» WHAT YOU SHOULD DO:
Copy out each line from the material where the word "becomes" is found.

*****

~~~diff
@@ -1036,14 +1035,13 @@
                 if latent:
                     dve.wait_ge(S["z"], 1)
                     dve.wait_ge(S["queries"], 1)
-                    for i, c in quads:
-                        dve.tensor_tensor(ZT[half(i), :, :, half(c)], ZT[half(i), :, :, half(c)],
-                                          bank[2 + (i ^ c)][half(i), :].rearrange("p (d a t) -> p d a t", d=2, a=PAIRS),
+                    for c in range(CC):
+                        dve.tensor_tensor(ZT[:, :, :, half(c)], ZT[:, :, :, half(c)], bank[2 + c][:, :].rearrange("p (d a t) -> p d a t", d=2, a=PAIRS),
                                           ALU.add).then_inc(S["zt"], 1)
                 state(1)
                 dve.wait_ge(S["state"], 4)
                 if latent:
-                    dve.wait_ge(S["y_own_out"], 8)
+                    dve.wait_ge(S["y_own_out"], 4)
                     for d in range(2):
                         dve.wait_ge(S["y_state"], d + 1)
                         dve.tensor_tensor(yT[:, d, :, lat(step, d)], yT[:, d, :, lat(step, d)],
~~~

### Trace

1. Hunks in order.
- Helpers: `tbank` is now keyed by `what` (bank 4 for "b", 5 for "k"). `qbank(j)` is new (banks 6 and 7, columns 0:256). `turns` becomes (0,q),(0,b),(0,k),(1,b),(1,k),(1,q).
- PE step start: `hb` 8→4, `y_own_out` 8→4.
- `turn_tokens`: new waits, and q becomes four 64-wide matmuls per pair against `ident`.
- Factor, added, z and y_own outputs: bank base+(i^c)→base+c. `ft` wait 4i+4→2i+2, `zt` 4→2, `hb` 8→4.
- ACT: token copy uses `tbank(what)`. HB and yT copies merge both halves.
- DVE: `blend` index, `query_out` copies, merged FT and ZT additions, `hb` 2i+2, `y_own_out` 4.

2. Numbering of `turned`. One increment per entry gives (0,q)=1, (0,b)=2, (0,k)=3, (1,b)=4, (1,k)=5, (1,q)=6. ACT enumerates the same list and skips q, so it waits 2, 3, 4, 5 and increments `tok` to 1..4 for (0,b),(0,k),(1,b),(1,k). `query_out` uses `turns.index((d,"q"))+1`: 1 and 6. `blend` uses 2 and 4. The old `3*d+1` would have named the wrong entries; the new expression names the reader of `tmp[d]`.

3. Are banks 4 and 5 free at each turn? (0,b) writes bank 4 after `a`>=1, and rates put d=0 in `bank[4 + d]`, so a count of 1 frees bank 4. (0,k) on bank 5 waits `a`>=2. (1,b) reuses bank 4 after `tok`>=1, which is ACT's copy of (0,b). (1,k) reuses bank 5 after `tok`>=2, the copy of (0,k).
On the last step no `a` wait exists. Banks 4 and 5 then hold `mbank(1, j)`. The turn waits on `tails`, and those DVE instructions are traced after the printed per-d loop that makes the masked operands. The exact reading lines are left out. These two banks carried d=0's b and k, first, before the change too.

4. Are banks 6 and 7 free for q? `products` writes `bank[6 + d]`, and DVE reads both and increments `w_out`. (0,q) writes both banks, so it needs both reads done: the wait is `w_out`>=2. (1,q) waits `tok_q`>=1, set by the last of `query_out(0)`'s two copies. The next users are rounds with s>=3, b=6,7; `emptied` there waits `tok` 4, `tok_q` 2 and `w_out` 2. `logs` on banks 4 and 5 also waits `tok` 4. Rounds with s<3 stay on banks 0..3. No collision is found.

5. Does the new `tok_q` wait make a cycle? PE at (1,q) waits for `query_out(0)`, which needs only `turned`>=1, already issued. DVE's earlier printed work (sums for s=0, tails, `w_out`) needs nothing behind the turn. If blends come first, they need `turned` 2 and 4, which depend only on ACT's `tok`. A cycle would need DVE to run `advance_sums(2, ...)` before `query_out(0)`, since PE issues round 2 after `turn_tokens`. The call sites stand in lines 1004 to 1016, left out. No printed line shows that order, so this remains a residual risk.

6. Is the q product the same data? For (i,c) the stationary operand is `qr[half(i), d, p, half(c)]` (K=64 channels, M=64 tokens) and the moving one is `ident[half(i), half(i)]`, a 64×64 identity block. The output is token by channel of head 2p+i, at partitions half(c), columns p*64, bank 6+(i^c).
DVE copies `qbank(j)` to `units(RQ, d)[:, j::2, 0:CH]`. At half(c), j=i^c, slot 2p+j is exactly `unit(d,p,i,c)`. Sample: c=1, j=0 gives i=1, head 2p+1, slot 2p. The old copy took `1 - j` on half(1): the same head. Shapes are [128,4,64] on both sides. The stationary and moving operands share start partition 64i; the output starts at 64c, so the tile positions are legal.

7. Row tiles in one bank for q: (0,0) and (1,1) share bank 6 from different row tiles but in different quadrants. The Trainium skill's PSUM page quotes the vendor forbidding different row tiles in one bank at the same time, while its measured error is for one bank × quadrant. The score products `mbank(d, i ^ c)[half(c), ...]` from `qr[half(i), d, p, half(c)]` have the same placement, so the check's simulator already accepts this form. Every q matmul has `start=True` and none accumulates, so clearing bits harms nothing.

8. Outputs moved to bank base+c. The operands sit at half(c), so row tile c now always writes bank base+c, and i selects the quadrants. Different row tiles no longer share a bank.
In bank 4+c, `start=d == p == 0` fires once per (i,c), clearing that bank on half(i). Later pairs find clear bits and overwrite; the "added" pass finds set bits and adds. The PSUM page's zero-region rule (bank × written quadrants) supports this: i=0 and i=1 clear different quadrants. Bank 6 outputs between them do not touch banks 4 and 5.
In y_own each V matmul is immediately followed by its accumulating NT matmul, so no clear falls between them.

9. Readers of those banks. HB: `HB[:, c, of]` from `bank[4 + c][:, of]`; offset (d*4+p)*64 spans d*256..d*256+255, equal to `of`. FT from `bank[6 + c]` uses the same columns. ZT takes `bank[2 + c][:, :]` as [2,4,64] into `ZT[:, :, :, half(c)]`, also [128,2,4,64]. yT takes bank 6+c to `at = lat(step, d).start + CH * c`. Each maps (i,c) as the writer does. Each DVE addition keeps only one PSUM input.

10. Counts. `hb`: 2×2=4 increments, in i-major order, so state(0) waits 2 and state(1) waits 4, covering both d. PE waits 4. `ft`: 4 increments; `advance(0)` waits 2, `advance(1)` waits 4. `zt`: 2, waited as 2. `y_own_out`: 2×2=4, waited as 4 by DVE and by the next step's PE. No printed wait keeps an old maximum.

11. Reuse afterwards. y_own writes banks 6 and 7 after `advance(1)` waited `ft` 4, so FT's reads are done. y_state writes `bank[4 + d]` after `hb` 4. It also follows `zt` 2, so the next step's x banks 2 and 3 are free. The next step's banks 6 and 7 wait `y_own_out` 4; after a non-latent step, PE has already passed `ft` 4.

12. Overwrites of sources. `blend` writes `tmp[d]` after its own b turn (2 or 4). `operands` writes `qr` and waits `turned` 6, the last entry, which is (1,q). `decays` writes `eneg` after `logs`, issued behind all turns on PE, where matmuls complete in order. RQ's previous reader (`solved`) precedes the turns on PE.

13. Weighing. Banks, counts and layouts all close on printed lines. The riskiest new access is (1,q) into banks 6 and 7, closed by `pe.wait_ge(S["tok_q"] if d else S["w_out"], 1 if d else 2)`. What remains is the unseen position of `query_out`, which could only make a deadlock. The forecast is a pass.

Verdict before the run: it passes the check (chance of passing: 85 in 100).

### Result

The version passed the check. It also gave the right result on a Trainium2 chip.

*****

» EXERCISE SOLUTION:
- Helpers: `tbank` is now keyed by `what` (bank 4 for "b", 5 for "k"). `qbank(j)` is new (banks 6 and 7, columns 0:256). `turns` becomes (0,q),(0,b),(0,k),(1,b),(1,k),(1,q).
- `turn_tokens`: new waits, and q becomes four 64-wide matmuls per pair against `ident`.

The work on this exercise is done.